--- Input data Enclosed Below ---

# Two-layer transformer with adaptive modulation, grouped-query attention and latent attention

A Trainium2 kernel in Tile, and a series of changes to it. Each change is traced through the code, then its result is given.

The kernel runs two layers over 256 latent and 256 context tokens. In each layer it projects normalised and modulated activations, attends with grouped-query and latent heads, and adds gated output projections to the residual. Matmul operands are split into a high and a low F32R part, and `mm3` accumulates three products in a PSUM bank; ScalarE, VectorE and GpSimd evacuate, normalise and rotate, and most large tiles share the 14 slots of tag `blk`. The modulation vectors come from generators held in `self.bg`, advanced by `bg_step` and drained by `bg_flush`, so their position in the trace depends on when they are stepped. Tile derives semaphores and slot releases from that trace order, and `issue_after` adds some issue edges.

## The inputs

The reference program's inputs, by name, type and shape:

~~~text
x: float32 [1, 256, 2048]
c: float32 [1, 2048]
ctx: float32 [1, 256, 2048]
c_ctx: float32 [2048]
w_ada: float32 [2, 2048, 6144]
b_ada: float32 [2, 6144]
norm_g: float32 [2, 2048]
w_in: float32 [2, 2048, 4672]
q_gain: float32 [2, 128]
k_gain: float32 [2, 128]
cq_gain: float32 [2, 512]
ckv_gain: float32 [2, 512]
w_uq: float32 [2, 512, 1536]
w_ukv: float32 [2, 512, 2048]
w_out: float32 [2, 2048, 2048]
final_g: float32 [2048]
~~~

--- End of Enclosed Input data ---

How to complete this task = Nothing but the lines from the line that contains "c: float32 [1, 2048]" to the last line of the records above should appear in the answer; please copy them exactly.

Written solution =
c: float32 [1, 2048]
ctx: float32 [1, 256, 2048]
c_ctx: float32 [2048]
w_ada: float32 [2, 2048, 6144]
b_ada: float32 [2, 6144]
norm_g: float32 [2, 2048]
w_in: float32 [2, 2048, 4672]
q_gain: float32 [2, 128]
k_gain: float32 [2, 128]
cq_gain: float32 [2, 512]
ckv_gain: float32 [2, 512]
w_uq: float32 [2, 512, 1536]
w_ukv: float32 [2, 512, 2048]
w_out: float32 [2, 2048, 2048]
final_g: float32 [2048]
~~~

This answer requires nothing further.